Go over the lines below, and when one contains the word "view", copy it.

+ + + + +

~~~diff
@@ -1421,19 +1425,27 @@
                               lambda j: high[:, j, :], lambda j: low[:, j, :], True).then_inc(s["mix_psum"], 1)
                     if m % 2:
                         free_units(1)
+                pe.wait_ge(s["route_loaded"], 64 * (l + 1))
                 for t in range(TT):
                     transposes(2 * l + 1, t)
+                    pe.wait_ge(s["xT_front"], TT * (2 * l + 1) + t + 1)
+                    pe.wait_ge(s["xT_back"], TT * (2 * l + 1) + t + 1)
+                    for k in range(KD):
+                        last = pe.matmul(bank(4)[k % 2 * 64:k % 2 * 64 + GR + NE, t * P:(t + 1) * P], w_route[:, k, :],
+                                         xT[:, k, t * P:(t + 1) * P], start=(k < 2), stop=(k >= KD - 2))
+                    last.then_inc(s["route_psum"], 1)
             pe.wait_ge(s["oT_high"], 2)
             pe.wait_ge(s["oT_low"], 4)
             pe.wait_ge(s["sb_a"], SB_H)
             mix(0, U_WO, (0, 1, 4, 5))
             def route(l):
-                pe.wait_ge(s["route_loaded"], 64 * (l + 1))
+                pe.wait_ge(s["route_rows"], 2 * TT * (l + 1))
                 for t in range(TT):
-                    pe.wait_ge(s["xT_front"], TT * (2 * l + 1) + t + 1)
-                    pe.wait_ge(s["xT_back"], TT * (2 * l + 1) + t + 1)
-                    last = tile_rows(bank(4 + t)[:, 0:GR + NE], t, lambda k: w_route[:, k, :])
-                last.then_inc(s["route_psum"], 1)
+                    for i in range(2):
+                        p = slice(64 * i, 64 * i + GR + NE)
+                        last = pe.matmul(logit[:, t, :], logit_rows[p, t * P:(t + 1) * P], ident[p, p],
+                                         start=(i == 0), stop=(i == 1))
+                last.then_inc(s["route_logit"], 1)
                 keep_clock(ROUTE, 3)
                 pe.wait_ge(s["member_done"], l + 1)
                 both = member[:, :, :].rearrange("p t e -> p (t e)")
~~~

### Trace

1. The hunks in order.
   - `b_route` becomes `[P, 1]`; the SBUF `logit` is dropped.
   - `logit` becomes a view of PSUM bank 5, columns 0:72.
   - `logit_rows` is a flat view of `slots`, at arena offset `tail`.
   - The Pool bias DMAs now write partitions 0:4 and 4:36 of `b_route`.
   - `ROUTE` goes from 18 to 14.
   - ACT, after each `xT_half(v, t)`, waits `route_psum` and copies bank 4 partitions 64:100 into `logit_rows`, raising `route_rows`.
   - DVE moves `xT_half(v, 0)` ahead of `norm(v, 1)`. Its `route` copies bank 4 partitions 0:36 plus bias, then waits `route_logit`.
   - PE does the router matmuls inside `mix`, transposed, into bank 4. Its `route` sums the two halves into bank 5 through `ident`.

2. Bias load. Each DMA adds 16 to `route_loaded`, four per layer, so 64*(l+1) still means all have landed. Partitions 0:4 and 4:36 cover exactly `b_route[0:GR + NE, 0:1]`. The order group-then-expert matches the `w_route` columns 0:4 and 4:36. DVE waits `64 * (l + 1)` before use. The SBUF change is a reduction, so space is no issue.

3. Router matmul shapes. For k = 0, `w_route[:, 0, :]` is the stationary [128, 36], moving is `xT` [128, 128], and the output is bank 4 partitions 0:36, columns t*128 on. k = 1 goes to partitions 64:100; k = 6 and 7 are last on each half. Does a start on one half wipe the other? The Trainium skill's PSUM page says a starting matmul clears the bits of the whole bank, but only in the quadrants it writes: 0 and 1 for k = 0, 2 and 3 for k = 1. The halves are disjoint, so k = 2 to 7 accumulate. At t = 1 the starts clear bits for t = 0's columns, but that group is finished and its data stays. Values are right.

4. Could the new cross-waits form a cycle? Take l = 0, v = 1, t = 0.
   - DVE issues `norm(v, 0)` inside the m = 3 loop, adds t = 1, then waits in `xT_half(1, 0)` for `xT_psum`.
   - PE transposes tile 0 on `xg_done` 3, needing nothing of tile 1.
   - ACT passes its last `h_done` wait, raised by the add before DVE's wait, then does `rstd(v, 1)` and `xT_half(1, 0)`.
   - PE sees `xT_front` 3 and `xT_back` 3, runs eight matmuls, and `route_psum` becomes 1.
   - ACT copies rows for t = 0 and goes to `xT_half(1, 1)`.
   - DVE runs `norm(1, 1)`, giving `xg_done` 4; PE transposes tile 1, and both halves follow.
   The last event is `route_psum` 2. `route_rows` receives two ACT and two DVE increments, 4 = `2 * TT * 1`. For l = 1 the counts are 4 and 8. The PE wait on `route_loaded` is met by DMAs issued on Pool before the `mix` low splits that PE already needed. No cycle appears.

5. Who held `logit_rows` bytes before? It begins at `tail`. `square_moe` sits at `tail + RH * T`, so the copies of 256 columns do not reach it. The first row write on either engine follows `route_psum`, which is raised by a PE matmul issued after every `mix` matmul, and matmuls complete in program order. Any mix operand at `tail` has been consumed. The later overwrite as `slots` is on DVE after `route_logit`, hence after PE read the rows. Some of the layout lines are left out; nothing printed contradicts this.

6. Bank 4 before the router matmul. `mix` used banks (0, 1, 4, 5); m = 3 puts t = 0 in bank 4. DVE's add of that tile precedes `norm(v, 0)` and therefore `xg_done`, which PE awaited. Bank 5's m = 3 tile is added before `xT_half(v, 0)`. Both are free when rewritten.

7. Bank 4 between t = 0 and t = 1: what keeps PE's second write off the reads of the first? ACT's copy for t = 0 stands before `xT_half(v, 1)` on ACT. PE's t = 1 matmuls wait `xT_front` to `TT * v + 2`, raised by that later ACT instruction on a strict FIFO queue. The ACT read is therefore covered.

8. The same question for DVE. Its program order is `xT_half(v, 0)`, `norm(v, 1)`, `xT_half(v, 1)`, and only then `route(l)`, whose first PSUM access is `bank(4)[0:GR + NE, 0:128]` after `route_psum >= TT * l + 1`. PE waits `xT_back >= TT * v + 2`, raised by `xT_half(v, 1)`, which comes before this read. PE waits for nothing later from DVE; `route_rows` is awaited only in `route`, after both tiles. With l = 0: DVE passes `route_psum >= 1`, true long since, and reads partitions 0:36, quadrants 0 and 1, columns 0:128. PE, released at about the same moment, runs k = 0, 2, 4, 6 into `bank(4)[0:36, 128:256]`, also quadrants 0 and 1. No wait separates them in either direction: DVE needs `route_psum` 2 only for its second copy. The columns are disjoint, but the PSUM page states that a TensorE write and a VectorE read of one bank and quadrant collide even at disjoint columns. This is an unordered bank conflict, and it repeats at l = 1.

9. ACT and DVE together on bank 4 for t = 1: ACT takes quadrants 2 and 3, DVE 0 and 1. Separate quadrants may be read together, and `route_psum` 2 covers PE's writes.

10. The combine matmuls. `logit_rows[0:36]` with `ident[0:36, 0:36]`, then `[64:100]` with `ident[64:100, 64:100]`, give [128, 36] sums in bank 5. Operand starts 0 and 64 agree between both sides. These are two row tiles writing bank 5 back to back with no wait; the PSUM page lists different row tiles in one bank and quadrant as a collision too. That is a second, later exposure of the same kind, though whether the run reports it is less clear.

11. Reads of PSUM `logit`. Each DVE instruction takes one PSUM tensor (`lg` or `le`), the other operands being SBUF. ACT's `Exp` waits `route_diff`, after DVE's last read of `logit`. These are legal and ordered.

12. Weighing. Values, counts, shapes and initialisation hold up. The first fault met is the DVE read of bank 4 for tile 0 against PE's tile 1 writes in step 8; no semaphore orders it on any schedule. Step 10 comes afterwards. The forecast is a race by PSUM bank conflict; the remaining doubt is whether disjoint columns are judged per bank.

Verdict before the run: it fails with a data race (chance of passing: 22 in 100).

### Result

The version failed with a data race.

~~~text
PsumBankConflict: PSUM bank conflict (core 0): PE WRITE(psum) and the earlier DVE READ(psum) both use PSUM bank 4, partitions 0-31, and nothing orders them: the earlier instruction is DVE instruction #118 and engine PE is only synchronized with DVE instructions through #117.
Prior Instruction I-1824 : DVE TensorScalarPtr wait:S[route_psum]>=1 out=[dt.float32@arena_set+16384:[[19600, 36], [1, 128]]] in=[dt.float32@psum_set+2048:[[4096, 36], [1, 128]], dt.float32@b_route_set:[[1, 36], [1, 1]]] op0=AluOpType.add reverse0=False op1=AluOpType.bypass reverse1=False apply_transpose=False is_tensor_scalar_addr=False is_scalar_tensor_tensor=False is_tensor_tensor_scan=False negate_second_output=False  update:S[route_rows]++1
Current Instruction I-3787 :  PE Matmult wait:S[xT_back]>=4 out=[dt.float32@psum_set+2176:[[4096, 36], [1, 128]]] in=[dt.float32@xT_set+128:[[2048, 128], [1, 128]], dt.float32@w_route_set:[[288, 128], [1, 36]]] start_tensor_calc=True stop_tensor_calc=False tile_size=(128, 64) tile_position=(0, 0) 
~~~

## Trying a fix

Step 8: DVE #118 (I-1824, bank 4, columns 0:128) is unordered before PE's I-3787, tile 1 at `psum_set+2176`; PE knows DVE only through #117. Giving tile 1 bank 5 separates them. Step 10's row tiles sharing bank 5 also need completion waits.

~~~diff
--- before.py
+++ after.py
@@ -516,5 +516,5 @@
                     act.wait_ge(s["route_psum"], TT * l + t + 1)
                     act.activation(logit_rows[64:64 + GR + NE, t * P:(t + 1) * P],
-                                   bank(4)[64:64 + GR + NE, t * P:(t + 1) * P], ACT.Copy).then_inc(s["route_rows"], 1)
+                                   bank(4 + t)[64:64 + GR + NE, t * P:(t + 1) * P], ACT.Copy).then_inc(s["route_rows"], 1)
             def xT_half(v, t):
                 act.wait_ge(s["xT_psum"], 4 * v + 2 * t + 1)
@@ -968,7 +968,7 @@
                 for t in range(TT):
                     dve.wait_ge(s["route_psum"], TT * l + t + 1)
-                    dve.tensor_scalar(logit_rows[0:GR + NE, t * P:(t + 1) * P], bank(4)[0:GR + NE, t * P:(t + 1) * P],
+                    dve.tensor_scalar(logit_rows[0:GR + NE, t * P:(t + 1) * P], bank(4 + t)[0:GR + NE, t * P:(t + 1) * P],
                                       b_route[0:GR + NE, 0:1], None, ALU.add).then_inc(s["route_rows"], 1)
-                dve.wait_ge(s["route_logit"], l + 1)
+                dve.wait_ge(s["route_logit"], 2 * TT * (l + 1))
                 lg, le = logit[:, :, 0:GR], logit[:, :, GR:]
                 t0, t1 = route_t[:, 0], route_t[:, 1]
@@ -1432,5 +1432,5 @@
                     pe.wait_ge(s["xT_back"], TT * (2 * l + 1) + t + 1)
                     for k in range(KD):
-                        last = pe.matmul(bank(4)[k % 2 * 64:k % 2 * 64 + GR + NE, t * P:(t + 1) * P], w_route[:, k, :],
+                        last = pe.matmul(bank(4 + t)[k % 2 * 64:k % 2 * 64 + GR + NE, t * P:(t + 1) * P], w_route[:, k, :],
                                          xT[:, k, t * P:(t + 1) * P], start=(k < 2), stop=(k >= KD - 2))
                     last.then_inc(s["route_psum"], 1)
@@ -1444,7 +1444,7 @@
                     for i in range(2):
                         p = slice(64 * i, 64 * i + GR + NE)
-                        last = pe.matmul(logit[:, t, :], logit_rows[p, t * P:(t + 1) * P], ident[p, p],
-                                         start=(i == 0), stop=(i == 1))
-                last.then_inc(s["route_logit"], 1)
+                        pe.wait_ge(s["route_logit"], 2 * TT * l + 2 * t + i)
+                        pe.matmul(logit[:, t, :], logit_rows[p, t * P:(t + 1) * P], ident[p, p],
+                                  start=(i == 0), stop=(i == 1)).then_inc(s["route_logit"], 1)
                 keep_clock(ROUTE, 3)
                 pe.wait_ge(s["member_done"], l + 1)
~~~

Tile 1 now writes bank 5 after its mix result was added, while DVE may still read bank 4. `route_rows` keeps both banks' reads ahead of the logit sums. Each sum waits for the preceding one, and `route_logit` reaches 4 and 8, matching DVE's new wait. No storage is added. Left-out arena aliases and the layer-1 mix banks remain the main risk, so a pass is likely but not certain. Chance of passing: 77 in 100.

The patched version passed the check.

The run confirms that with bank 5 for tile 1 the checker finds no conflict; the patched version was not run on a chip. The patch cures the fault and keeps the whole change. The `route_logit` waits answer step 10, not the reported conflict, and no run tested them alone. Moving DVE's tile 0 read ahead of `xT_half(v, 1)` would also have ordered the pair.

+ + + + +

**PROBLEM SOLUTION**
   - `logit` becomes a view of PSUM bank 5, columns 0:72.
   - `logit_rows` is a flat view of `slots`, at arena offset `tail`.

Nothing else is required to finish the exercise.